**Work request:**
Set the whole listing down again without deviation.
== Supplied information
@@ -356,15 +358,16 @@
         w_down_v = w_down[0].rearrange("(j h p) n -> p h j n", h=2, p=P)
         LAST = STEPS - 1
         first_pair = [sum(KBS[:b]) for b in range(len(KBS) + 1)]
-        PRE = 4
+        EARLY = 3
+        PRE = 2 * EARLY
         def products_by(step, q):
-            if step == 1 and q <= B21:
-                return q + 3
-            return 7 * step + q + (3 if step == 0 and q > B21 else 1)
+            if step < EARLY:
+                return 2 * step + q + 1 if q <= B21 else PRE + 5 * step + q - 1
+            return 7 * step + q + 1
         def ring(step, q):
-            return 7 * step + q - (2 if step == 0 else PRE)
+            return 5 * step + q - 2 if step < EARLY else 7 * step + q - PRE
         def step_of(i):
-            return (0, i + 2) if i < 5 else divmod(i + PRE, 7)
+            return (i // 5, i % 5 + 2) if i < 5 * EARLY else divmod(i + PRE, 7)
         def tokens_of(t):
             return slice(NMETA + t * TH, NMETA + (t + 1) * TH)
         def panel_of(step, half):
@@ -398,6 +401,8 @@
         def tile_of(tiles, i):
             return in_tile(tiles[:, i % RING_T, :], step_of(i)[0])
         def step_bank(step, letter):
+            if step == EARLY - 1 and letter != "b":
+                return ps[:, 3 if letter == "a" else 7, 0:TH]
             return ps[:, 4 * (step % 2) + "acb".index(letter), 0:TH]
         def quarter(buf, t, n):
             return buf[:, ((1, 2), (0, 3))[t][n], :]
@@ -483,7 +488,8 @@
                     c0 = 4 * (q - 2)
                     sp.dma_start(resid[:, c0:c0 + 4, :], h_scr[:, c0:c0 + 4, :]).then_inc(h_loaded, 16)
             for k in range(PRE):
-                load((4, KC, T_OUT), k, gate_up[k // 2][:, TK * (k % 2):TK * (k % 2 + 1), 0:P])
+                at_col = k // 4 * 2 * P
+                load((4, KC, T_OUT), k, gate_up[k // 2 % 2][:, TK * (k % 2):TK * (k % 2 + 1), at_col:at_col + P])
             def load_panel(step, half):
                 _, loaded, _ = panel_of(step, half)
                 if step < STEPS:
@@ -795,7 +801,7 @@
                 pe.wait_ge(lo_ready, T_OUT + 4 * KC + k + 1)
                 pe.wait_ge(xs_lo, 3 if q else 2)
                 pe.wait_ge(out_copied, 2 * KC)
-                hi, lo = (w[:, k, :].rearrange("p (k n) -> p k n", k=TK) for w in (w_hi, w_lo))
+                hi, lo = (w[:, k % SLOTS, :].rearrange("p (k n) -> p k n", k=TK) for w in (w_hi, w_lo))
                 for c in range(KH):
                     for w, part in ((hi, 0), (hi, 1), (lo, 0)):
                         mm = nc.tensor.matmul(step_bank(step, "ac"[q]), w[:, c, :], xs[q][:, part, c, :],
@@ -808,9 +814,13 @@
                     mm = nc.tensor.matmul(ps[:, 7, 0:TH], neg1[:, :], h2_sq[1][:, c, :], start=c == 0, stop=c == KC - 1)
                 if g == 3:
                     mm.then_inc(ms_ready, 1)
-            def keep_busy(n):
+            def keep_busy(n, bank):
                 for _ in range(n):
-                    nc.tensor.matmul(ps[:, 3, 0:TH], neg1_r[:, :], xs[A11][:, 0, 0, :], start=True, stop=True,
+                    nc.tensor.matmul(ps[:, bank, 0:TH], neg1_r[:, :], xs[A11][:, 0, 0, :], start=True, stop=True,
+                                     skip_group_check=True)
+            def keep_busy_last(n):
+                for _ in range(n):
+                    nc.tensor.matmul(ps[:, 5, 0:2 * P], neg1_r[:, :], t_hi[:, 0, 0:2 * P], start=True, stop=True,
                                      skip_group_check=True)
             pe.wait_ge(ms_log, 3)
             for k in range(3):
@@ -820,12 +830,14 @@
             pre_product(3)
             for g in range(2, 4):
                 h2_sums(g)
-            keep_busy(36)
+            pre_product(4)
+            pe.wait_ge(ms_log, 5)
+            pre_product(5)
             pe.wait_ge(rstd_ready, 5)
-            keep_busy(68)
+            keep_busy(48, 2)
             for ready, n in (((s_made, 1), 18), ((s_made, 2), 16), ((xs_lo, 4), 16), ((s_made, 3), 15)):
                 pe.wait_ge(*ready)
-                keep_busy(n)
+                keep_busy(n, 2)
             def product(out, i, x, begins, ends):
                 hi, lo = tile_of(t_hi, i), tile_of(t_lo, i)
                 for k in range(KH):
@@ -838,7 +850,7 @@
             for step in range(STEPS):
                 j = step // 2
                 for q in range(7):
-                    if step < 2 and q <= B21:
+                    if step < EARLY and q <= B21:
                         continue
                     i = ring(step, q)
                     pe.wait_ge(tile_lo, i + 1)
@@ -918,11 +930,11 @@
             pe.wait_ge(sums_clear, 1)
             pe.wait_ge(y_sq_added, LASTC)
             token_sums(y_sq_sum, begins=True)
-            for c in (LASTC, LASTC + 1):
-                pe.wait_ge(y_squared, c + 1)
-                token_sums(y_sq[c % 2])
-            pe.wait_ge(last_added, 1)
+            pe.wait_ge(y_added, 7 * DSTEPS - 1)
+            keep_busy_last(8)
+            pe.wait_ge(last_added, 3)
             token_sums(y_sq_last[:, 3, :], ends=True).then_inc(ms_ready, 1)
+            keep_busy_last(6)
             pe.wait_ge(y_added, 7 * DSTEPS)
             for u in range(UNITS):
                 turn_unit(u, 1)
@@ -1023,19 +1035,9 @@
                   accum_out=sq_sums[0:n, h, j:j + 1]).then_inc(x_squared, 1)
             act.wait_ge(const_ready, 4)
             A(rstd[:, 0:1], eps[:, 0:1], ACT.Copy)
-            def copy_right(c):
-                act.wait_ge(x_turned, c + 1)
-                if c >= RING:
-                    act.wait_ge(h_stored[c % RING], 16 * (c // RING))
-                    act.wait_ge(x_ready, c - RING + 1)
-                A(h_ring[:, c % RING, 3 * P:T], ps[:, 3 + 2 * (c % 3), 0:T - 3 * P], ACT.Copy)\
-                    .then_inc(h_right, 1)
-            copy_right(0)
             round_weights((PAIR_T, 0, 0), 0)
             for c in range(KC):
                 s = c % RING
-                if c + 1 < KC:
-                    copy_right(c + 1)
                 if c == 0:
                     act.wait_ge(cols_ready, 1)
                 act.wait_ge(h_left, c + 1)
====
**Solution for this problem:**
@@ -356,15 +358,16 @@
         w_down_v = w_down[0].rearrange("(j h p) n -> p h j n", h=2, p=P)
         LAST = STEPS - 1
         first_pair = [sum(KBS[:b]) for b in range(len(KBS) + 1)]
-        PRE = 4
+        EARLY = 3
+        PRE = 2 * EARLY
         def products_by(step, q):
-            if step == 1 and q <= B21:
-                return q + 3
-            return 7 * step + q + (3 if step == 0 and q > B21 else 1)
+            if step < EARLY:
+                return 2 * step + q + 1 if q <= B21 else PRE + 5 * step + q - 1
+            return 7 * step + q + 1
         def ring(step, q):
-            return 7 * step + q - (2 if step == 0 else PRE)
+            return 5 * step + q - 2 if step < EARLY else 7 * step + q - PRE
         def step_of(i):
-            return (0, i + 2) if i < 5 else divmod(i + PRE, 7)
+            return (i // 5, i % 5 + 2) if i < 5 * EARLY else divmod(i + PRE, 7)
         def tokens_of(t):
             return slice(NMETA + t * TH, NMETA + (t + 1) * TH)
         def panel_of(step, half):
@@ -398,6 +401,8 @@
         def tile_of(tiles, i):
             return in_tile(tiles[:, i % RING_T, :], step_of(i)[0])
         def step_bank(step, letter):
+            if step == EARLY - 1 and letter != "b":
+                return ps[:, 3 if letter == "a" else 7, 0:TH]
             return ps[:, 4 * (step % 2) + "acb".index(letter), 0:TH]
         def quarter(buf, t, n):
             return buf[:, ((1, 2), (0, 3))[t][n], :]
@@ -483,7 +488,8 @@
                     c0 = 4 * (q - 2)
                     sp.dma_start(resid[:, c0:c0 + 4, :], h_scr[:, c0:c0 + 4, :]).then_inc(h_loaded, 16)
             for k in range(PRE):
-                load((4, KC, T_OUT), k, gate_up[k // 2][:, TK * (k % 2):TK * (k % 2 + 1), 0:P])
+                at_col = k // 4 * 2 * P
+                load((4, KC, T_OUT), k, gate_up[k // 2 % 2][:, TK * (k % 2):TK * (k % 2 + 1), at_col:at_col + P])
             def load_panel(step, half):
                 _, loaded, _ = panel_of(step, half)
                 if step < STEPS:
@@ -795,7 +801,7 @@
                 pe.wait_ge(lo_ready, T_OUT + 4 * KC + k + 1)
                 pe.wait_ge(xs_lo, 3 if q else 2)
                 pe.wait_ge(out_copied, 2 * KC)
-                hi, lo = (w[:, k, :].rearrange("p (k n) -> p k n", k=TK) for w in (w_hi, w_lo))
+                hi, lo = (w[:, k % SLOTS, :].rearrange("p (k n) -> p k n", k=TK) for w in (w_hi, w_lo))
                 for c in range(KH):
                     for w, part in ((hi, 0), (hi, 1), (lo, 0)):
                         mm = nc.tensor.matmul(step_bank(step, "ac"[q]), w[:, c, :], xs[q][:, part, c, :],
@@ -808,9 +814,13 @@
                     mm = nc.tensor.matmul(ps[:, 7, 0:TH], neg1[:, :], h2_sq[1][:, c, :], start=c == 0, stop=c == KC - 1)
                 if g == 3:
                     mm.then_inc(ms_ready, 1)
-            def keep_busy(n):
+            def keep_busy(n, bank):
                 for _ in range(n):
-                    nc.tensor.matmul(ps[:, 3, 0:TH], neg1_r[:, :], xs[A11][:, 0, 0, :], start=True, stop=True,
+                    nc.tensor.matmul(ps[:, bank, 0:TH], neg1_r[:, :], xs[A11][:, 0, 0, :], start=True, stop=True,
+                                     skip_group_check=True)
+            def keep_busy_last(n):
+                for _ in range(n):
+                    nc.tensor.matmul(ps[:, 5, 0:2 * P], neg1_r[:, :], t_hi[:, 0, 0:2 * P], start=True, stop=True,
                                      skip_group_check=True)
             pe.wait_ge(ms_log, 3)
             for k in range(3):
@@ -820,12 +830,14 @@
             pre_product(3)
             for g in range(2, 4):
                 h2_sums(g)
-            keep_busy(36)
+            pre_product(4)
+            pe.wait_ge(ms_log, 5)
+            pre_product(5)
             pe.wait_ge(rstd_ready, 5)
-            keep_busy(68)
+            keep_busy(48, 2)
             for ready, n in (((s_made, 1), 18), ((s_made, 2), 16), ((xs_lo, 4), 16), ((s_made, 3), 15)):
                 pe.wait_ge(*ready)
-                keep_busy(n)
+                keep_busy(n, 2)
             def product(out, i, x, begins, ends):
                 hi, lo = tile_of(t_hi, i), tile_of(t_lo, i)
                 for k in range(KH):
@@ -838,7 +850,7 @@
             for step in range(STEPS):
                 j = step // 2
                 for q in range(7):
-                    if step < 2 and q <= B21:
+                    if step < EARLY and q <= B21:
                         continue
                     i = ring(step, q)
                     pe.wait_ge(tile_lo, i + 1)
@@ -918,11 +930,11 @@
             pe.wait_ge(sums_clear, 1)
             pe.wait_ge(y_sq_added, LASTC)
             token_sums(y_sq_sum, begins=True)
-            for c in (LASTC, LASTC + 1):
-                pe.wait_ge(y_squared, c + 1)
-                token_sums(y_sq[c % 2])
-            pe.wait_ge(last_added, 1)
+            pe.wait_ge(y_added, 7 * DSTEPS - 1)
+            keep_busy_last(8)
+            pe.wait_ge(last_added, 3)
             token_sums(y_sq_last[:, 3, :], ends=True).then_inc(ms_ready, 1)
+            keep_busy_last(6)
             pe.wait_ge(y_added, 7 * DSTEPS)
             for u in range(UNITS):
                 turn_unit(u, 1)
@@ -1023,19 +1035,9 @@
                   accum_out=sq_sums[0:n, h, j:j + 1]).then_inc(x_squared, 1)
             act.wait_ge(const_ready, 4)
             A(rstd[:, 0:1], eps[:, 0:1], ACT.Copy)
-            def copy_right(c):
-                act.wait_ge(x_turned, c + 1)
-                if c >= RING:
-                    act.wait_ge(h_stored[c % RING], 16 * (c // RING))
-                    act.wait_ge(x_ready, c - RING + 1)
-                A(h_ring[:, c % RING, 3 * P:T], ps[:, 3 + 2 * (c % 3), 0:T - 3 * P], ACT.Copy)\
-                    .then_inc(h_right, 1)
-            copy_right(0)
             round_weights((PAIR_T, 0, 0), 0)
             for c in range(KC):
                 s = c % RING
-                if c + 1 < KC:
-                    copy_right(c + 1)
                 if c == 0:
                     act.wait_ge(cols_ready, 1)
                 act.wait_ge(h_left, c + 1)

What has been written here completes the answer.